(Records excerpted from a collection)

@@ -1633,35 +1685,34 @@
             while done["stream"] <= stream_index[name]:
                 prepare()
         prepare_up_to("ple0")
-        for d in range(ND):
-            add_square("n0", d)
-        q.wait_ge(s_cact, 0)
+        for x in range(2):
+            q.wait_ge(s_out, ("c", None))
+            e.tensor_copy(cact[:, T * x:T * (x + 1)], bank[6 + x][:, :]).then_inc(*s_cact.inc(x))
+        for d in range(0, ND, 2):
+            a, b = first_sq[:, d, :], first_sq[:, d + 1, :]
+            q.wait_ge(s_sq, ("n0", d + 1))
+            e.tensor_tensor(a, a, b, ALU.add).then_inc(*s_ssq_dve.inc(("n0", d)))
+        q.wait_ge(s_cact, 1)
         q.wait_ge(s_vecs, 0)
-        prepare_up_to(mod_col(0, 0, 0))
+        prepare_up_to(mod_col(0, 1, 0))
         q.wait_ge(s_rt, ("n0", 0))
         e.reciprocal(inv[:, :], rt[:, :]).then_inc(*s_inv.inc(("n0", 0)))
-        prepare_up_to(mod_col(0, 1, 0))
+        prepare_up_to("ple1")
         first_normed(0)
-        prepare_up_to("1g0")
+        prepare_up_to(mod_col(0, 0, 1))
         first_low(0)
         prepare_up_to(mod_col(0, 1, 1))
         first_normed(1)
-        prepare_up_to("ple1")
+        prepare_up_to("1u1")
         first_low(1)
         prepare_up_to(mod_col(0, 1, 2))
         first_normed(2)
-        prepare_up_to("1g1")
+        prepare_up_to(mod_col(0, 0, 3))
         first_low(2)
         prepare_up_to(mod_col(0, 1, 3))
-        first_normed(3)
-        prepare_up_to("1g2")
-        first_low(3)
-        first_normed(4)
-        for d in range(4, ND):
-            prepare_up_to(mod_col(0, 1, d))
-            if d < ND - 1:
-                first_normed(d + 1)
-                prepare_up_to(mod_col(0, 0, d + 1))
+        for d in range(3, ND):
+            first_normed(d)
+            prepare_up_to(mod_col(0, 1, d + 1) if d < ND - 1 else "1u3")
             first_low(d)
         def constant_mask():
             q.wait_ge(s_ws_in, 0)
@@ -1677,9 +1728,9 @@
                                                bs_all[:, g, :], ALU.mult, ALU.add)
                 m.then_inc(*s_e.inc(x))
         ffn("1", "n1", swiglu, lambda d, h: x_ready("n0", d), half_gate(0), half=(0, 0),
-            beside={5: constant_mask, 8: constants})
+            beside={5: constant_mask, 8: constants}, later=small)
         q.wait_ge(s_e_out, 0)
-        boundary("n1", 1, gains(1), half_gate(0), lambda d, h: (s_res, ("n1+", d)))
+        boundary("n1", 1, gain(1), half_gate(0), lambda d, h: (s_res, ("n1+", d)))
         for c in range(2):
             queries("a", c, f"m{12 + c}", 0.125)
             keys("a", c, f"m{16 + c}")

**Task details:** Please transcribe exactly the line containing "m.then_inc(*s_e.inc(x))" and every line after it to the end of the data, and no other lines.

**The answer:**
                 m.then_inc(*s_e.inc(x))
         ffn("1", "n1", swiglu, lambda d, h: x_ready("n0", d), half_gate(0), half=(0, 0),
-            beside={5: constant_mask, 8: constants})
+            beside={5: constant_mask, 8: constants}, later=small)
         q.wait_ge(s_e_out, 0)
-        boundary("n1", 1, gains(1), half_gate(0), lambda d, h: (s_res, ("n1+", d)))
+        boundary("n1", 1, gain(1), half_gate(0), lambda d, h: (s_res, ("n1+", d)))
         for c in range(2):
             queries("a", c, f"m{12 + c}", 0.125)
             keys("a", c, f"m{16 + c}")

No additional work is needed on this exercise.